#### Material for this exercise

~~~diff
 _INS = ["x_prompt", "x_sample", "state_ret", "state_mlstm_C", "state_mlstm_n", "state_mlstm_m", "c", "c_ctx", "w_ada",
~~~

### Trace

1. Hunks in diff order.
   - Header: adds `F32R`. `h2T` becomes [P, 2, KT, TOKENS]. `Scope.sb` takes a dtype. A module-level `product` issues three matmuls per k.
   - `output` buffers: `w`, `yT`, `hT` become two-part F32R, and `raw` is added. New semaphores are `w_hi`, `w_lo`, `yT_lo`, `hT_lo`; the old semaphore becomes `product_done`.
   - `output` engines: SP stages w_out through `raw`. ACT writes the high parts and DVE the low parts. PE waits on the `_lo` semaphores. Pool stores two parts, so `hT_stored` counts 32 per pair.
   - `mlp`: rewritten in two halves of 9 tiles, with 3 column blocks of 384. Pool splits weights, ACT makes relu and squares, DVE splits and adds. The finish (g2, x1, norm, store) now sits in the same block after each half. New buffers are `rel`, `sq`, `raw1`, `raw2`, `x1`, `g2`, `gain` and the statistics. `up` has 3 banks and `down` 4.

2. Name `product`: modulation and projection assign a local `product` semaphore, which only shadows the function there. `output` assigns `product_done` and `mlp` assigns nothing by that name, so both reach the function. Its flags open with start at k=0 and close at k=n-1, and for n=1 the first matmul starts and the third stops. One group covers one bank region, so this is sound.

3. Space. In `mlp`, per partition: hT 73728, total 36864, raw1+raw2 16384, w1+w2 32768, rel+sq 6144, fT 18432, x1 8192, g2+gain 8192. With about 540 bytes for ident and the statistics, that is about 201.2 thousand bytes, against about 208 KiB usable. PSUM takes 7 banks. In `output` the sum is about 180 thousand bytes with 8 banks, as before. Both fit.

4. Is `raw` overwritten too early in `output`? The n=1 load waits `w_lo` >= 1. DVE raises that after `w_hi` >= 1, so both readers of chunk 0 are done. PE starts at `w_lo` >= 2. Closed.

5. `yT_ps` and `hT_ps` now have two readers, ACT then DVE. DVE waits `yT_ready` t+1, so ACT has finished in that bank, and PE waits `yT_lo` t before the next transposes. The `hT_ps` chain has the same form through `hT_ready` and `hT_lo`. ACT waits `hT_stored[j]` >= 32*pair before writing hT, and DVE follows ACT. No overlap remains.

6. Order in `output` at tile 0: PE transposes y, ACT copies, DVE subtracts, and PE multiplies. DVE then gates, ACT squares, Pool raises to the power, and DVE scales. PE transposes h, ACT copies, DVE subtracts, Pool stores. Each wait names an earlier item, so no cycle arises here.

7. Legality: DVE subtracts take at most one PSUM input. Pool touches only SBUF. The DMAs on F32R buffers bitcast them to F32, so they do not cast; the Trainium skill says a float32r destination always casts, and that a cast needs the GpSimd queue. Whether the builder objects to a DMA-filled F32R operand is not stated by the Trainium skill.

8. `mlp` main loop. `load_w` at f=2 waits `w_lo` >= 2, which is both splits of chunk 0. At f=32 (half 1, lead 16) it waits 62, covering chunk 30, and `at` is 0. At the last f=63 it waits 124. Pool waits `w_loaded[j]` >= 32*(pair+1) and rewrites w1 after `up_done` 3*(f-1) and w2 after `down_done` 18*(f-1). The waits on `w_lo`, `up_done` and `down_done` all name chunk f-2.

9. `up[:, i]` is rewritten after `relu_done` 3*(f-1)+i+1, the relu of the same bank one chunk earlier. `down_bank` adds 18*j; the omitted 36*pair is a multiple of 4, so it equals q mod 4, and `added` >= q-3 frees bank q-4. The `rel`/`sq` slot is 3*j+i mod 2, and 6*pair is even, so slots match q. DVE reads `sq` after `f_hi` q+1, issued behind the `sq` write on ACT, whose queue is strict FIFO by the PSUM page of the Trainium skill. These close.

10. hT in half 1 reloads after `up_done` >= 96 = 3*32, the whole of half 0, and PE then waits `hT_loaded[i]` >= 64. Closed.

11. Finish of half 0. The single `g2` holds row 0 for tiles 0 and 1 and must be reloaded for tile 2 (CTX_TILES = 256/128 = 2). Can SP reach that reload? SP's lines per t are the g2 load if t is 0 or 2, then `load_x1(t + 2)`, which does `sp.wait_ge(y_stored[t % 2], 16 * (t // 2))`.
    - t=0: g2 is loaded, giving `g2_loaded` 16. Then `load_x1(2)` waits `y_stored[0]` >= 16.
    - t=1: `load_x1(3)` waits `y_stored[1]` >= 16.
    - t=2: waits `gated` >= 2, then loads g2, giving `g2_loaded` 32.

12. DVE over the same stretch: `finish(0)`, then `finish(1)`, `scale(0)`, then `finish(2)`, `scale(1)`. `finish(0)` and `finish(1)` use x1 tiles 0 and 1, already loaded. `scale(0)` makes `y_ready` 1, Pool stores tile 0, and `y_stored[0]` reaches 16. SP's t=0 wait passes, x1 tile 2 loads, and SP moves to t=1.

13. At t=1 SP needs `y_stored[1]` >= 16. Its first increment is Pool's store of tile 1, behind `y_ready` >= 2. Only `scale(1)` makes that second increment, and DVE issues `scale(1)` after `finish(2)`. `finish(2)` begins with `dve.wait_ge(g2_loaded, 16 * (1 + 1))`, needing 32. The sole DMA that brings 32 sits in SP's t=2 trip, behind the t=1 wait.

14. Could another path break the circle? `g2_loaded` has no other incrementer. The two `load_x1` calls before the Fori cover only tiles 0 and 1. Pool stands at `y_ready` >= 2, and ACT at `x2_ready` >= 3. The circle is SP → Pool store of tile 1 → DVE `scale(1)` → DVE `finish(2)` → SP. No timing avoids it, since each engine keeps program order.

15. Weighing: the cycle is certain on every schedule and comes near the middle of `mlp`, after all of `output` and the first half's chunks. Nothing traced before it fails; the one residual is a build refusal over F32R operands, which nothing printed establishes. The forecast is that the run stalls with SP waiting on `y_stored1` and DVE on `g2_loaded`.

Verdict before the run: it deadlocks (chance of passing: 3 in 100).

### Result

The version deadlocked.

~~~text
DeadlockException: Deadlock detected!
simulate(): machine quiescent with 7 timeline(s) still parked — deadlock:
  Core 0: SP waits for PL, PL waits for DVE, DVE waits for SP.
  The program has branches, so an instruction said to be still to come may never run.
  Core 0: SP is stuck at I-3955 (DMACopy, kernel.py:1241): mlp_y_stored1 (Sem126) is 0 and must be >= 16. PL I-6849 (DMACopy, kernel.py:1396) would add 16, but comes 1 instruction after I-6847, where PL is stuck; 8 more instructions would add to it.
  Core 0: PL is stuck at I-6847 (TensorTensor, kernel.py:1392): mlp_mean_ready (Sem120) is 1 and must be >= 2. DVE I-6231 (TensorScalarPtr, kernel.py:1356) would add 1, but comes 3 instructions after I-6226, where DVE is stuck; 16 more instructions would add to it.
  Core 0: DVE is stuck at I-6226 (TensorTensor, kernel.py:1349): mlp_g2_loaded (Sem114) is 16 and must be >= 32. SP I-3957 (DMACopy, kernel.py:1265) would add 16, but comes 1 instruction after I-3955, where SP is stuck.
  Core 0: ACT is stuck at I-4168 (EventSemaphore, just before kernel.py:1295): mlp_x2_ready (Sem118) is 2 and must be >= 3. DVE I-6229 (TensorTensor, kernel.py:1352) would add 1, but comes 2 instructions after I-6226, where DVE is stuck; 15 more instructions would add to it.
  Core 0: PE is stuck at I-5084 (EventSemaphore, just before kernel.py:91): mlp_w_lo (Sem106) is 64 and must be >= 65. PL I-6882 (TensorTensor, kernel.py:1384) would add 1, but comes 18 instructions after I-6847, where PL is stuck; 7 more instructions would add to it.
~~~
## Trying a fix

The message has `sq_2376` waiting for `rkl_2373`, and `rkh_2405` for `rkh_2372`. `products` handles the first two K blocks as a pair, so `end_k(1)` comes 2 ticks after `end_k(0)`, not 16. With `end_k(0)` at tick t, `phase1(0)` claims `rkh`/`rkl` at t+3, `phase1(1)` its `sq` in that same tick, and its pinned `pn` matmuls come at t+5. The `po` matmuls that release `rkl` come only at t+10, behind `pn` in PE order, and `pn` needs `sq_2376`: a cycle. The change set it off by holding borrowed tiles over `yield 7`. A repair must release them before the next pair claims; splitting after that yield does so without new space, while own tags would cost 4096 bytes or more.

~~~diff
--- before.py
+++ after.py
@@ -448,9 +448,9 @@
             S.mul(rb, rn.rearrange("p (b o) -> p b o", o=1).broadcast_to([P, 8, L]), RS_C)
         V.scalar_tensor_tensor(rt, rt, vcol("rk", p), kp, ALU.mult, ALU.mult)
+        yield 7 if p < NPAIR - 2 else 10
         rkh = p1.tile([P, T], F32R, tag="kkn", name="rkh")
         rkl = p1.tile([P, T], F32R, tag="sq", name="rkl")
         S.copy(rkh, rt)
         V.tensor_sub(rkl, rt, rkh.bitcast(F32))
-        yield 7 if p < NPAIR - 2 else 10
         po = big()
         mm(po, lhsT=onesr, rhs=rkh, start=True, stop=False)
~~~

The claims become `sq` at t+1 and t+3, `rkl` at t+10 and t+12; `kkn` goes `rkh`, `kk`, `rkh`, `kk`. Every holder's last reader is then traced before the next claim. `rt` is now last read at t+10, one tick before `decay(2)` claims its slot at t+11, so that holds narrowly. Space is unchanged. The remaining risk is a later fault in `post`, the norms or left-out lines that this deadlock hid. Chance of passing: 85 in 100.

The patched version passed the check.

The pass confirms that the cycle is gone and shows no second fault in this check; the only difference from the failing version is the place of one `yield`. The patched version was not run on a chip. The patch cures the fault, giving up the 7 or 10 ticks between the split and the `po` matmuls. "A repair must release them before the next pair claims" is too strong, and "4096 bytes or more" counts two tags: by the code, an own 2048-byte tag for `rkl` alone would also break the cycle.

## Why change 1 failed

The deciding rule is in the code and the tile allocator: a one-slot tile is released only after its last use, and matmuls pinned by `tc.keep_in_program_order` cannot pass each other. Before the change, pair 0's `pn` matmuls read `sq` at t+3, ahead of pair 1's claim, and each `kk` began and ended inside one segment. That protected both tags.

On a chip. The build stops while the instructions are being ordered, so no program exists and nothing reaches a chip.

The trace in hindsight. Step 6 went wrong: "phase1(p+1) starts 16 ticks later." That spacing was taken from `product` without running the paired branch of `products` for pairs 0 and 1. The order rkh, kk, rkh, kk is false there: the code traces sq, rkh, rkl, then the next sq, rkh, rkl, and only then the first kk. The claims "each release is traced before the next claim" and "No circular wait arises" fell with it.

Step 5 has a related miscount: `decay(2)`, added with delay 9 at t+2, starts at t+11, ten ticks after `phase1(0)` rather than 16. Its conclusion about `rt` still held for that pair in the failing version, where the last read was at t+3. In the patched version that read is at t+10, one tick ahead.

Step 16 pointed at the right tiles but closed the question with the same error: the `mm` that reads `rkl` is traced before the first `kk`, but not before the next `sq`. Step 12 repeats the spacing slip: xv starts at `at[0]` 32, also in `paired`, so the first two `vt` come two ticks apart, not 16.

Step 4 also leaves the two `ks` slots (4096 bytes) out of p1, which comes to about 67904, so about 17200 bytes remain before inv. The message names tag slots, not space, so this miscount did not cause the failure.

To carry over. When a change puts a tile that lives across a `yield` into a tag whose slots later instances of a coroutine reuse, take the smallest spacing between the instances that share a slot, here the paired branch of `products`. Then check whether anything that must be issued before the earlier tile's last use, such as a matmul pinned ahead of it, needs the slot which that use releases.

########

▶ Exercise
Give an exact copy of the lines above from the line with "- Header: adds" up to and including the line with "two-part F32R, and", and leave everything else out.

▶ Answer to this problem
   - Header: adds `F32R`. `h2T` becomes [P, 2, KT, TOKENS]. `Scope.sb` takes a dtype. A module-level `product` issues three matmuls per k.
   - `output` buffers: `w`, `yT`, `hT` become two-part F32R, and `raw` is added. New semaphores are `w_hi`, `w_lo`, `yT_lo`, `hT_lo`; the old semaphore becomes `product_done`.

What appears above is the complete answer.